[[ Available records, beginning ]]

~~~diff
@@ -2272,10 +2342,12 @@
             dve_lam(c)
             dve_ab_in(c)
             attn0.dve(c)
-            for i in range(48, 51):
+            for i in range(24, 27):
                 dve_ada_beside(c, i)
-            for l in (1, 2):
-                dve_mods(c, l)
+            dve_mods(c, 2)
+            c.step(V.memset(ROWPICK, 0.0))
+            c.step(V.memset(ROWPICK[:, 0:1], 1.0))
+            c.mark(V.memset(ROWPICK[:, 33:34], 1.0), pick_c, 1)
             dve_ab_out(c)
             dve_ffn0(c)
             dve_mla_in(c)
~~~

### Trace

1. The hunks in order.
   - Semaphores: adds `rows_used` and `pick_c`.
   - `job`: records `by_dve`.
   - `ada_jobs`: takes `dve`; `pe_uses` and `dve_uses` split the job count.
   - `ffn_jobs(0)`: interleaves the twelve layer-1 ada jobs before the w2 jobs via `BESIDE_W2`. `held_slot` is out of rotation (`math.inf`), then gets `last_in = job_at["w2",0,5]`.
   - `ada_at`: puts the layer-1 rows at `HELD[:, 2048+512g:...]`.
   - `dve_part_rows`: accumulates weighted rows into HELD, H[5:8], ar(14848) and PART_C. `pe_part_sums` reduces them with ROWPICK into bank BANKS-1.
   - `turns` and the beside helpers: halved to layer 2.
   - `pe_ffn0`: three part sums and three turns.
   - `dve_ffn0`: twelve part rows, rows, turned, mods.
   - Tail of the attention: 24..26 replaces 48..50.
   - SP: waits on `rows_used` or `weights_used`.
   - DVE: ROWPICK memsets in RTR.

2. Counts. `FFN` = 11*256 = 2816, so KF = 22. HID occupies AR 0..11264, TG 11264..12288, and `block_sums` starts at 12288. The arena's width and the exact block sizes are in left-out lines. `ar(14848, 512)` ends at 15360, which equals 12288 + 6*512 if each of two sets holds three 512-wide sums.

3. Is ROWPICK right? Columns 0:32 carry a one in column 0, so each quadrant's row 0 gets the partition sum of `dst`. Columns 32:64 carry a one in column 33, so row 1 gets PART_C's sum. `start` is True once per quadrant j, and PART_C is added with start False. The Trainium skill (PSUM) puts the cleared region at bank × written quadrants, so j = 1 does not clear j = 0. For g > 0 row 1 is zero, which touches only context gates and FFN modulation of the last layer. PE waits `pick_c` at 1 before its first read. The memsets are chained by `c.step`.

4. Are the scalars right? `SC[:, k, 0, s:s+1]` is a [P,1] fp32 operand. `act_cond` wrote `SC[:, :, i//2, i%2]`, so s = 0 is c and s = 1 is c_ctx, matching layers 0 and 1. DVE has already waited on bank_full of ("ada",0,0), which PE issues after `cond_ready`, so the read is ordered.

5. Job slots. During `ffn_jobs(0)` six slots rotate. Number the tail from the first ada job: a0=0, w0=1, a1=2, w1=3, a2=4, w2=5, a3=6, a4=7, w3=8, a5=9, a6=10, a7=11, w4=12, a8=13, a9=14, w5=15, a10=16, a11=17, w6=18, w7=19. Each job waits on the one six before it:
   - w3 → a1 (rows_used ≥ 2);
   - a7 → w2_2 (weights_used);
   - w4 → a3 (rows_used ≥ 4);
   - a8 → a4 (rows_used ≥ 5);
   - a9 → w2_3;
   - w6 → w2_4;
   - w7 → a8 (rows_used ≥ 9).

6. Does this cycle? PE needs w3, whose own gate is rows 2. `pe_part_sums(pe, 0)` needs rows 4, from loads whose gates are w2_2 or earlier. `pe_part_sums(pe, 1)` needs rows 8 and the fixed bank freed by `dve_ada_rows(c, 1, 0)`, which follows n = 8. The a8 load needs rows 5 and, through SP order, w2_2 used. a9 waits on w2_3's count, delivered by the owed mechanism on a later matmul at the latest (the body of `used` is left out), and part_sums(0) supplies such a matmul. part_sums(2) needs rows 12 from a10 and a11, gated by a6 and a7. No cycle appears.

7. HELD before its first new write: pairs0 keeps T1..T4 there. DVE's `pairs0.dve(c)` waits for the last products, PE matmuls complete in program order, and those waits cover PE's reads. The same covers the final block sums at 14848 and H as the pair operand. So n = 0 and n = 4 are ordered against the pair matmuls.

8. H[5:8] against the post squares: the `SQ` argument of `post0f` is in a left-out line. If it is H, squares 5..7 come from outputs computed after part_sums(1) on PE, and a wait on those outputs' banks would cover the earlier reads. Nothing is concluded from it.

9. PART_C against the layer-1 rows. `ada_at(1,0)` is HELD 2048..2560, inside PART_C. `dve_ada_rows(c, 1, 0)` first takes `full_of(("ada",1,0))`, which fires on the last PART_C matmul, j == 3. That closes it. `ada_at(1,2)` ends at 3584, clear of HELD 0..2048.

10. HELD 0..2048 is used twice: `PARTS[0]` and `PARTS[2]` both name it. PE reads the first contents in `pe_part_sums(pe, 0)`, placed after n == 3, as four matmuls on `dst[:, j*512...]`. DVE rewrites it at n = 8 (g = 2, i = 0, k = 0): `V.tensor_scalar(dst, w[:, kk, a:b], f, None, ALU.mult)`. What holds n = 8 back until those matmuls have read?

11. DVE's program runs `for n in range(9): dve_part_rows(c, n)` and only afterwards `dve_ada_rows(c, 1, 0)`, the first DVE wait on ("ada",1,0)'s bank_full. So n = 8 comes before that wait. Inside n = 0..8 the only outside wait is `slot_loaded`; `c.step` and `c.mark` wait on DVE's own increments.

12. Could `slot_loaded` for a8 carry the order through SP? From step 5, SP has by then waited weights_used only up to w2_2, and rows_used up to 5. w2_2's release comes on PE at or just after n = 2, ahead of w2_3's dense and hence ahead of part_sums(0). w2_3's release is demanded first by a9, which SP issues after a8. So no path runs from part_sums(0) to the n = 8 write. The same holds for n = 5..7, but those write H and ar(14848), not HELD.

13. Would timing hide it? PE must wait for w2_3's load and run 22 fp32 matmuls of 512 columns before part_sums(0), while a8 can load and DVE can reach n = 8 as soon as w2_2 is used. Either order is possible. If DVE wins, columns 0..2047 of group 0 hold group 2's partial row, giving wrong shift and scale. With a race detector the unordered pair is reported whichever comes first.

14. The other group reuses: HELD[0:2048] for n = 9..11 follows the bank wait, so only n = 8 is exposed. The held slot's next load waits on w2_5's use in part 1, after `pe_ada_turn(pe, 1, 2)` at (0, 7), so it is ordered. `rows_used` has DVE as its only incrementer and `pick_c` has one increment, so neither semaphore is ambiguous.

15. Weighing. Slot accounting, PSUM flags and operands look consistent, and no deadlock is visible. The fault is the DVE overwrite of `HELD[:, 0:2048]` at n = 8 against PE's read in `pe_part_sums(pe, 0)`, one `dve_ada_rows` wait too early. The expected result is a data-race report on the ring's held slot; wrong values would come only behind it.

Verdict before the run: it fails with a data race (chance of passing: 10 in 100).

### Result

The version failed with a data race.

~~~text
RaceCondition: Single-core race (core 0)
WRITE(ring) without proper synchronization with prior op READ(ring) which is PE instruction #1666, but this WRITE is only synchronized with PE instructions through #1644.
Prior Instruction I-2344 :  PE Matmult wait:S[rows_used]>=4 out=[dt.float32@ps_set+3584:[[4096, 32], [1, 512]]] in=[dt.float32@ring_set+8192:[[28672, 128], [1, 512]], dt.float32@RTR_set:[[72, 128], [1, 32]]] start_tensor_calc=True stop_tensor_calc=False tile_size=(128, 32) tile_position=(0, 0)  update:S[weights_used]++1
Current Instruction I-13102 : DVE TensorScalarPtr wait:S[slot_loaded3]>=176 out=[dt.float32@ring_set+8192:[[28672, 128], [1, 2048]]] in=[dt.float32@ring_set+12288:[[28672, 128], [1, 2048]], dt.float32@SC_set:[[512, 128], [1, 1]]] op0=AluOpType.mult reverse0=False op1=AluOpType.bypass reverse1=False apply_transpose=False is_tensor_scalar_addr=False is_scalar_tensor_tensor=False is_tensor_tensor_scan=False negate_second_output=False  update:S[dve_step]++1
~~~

[[ Available records, end ]]

• Your assignment
Retype the entries above exactly, but only from the line containing "1. The hunks in order." through the line containing "interleaves the twelve", both included.

• Problem solution
1. The hunks in order.
   - Semaphores: adds `rows_used` and `pick_c`.
   - `job`: records `by_dve`.
   - `ada_jobs`: takes `dve`; `pe_uses` and `dve_uses` split the job count.
   - `ffn_jobs(0)`: interleaves the twelve layer-1 ada jobs before the w2 jobs via `BESIDE_W2`. `held_slot` is out of rotation (`math.inf`), then gets `last_in = job_at["w2",0,5]`.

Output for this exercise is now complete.